==== GIVEN INFORMATION

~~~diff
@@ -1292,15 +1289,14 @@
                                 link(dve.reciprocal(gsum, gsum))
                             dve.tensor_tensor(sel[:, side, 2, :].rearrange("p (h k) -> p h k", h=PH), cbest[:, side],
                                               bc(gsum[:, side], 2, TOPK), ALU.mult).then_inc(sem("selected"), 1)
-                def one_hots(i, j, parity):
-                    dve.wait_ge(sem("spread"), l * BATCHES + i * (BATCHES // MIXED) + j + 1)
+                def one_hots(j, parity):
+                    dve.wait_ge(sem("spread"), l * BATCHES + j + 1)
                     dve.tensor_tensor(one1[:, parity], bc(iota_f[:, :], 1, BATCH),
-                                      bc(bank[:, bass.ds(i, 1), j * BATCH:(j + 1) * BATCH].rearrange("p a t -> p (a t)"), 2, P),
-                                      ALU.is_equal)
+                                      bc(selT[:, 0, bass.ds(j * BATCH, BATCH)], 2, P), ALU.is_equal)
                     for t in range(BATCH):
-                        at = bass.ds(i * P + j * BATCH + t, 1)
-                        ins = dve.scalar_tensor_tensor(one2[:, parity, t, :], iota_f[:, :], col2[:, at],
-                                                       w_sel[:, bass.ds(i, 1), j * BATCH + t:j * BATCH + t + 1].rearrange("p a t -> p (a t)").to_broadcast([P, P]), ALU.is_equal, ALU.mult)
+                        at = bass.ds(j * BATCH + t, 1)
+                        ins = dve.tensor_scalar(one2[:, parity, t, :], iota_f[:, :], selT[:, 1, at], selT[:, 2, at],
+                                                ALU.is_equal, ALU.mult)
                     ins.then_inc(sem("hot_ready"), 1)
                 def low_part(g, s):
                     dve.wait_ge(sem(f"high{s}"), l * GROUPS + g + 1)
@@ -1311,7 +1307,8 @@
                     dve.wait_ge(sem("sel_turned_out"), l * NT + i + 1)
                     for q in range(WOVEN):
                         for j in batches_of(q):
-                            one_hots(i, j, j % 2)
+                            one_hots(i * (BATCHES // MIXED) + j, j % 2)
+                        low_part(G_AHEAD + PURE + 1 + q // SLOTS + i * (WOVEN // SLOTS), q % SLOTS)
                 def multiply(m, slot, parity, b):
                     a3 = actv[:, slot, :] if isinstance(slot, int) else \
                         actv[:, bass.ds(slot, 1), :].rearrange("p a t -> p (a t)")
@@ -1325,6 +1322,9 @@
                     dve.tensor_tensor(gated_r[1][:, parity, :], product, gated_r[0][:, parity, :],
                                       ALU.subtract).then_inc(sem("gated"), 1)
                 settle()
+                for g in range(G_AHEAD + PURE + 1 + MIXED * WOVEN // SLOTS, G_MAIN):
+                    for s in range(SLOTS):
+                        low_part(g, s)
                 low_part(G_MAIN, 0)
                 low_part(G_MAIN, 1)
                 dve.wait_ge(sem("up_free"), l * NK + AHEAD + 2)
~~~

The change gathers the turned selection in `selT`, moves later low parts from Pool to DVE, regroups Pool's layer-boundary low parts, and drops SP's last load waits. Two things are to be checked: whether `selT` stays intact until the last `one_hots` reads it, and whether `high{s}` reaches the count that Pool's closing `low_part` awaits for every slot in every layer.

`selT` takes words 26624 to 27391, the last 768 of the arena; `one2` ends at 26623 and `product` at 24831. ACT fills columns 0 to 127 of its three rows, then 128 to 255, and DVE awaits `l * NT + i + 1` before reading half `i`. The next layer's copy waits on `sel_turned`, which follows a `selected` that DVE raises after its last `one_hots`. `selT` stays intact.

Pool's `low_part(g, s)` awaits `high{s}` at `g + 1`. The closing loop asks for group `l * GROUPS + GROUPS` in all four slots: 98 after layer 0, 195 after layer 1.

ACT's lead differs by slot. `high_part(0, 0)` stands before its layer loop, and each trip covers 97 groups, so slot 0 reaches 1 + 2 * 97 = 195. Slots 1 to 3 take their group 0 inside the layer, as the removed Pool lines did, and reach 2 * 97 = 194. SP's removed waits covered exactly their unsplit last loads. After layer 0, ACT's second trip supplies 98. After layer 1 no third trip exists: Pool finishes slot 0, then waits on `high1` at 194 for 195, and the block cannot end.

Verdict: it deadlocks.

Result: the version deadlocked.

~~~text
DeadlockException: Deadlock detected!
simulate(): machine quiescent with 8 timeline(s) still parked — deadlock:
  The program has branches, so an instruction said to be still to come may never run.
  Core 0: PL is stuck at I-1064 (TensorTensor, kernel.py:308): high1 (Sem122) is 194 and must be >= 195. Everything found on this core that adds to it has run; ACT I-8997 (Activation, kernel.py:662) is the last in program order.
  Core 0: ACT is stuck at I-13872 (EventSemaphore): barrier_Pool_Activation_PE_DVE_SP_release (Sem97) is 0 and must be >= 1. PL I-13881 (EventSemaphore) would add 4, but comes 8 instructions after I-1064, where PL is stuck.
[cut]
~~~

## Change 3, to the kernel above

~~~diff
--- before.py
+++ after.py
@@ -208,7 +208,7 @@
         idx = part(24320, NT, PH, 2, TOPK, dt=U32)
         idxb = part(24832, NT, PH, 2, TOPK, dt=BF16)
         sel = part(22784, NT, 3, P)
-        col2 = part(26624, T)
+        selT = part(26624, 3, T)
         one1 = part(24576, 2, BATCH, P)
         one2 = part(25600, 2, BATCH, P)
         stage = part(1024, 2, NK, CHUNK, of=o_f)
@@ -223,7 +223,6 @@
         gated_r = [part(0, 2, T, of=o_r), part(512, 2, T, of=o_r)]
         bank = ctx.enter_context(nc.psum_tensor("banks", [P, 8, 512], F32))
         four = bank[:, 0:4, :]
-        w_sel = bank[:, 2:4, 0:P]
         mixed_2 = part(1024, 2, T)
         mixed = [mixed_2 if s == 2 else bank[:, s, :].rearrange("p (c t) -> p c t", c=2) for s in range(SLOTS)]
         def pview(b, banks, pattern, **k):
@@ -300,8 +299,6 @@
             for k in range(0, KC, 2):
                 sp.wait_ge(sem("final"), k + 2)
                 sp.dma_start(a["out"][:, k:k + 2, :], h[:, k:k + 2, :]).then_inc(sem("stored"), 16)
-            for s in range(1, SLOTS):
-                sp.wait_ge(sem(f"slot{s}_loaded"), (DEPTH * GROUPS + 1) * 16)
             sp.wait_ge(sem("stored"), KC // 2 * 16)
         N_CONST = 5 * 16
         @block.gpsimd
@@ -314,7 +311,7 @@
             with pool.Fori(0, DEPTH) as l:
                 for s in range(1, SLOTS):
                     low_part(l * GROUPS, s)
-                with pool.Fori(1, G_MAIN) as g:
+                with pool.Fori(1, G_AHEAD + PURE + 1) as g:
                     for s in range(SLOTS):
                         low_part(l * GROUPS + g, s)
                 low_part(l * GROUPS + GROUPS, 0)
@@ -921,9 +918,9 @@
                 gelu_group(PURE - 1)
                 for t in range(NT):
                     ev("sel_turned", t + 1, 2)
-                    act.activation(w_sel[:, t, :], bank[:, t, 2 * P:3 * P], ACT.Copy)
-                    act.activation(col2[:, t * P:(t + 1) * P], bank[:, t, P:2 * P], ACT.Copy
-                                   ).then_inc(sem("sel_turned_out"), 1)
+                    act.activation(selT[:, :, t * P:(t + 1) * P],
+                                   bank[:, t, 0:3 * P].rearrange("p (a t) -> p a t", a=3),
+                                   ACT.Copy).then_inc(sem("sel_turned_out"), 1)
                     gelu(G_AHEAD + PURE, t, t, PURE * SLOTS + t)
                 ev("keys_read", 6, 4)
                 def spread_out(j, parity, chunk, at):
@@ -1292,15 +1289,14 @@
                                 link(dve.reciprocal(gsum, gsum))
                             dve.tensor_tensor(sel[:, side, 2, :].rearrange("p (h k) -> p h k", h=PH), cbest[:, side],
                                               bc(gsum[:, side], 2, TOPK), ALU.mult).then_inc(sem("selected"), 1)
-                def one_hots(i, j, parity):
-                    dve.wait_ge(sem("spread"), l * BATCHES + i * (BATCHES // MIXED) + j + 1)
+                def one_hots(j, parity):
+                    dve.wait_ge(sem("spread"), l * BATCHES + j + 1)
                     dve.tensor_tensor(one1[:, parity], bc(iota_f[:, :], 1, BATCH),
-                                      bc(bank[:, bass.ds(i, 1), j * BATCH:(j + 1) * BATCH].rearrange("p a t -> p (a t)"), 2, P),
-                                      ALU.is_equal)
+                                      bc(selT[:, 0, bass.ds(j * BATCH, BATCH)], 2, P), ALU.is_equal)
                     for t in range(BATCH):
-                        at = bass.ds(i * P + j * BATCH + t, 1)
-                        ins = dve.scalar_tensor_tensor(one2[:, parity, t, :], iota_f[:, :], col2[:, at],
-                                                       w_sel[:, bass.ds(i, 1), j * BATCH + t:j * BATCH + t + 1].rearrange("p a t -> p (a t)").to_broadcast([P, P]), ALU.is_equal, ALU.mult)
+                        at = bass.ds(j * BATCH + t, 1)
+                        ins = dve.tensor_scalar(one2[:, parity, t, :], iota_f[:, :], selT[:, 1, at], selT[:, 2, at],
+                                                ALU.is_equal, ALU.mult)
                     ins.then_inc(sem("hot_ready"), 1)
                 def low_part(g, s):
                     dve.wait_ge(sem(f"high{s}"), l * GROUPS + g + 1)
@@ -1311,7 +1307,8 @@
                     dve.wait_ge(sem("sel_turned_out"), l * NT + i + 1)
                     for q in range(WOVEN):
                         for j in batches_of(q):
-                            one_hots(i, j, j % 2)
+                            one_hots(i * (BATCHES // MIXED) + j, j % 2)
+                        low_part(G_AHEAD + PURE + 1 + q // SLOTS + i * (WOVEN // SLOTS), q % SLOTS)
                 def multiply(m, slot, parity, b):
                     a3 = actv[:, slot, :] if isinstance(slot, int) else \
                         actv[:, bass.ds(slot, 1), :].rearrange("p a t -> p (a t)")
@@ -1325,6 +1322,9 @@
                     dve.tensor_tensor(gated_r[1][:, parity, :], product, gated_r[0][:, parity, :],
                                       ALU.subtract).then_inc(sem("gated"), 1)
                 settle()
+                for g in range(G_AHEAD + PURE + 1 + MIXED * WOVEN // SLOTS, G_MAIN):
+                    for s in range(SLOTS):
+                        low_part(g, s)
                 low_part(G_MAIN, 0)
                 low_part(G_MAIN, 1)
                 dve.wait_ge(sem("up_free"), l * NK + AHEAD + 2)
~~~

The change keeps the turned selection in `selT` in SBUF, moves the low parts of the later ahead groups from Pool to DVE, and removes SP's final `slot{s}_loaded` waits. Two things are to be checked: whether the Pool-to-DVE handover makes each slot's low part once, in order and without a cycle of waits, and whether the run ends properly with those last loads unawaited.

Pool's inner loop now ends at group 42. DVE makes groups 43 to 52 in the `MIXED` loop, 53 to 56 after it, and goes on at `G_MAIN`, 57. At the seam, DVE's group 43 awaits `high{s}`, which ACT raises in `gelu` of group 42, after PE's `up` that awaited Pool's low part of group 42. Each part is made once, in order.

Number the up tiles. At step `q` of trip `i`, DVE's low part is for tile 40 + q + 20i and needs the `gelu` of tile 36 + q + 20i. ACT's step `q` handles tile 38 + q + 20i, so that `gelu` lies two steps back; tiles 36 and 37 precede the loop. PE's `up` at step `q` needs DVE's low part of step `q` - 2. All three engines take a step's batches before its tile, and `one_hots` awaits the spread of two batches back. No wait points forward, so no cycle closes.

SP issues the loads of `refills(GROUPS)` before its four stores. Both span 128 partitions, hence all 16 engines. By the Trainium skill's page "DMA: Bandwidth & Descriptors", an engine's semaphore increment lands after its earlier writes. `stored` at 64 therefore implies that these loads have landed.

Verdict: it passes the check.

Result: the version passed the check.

========

AIM OF THE EXERCISE: In the entries, find every line holding "still" and copy it.

FINAL ANSWER:
simulate(): machine quiescent with 8 timeline(s) still parked — deadlock:
  The program has branches, so an instruction said to be still to come may never run.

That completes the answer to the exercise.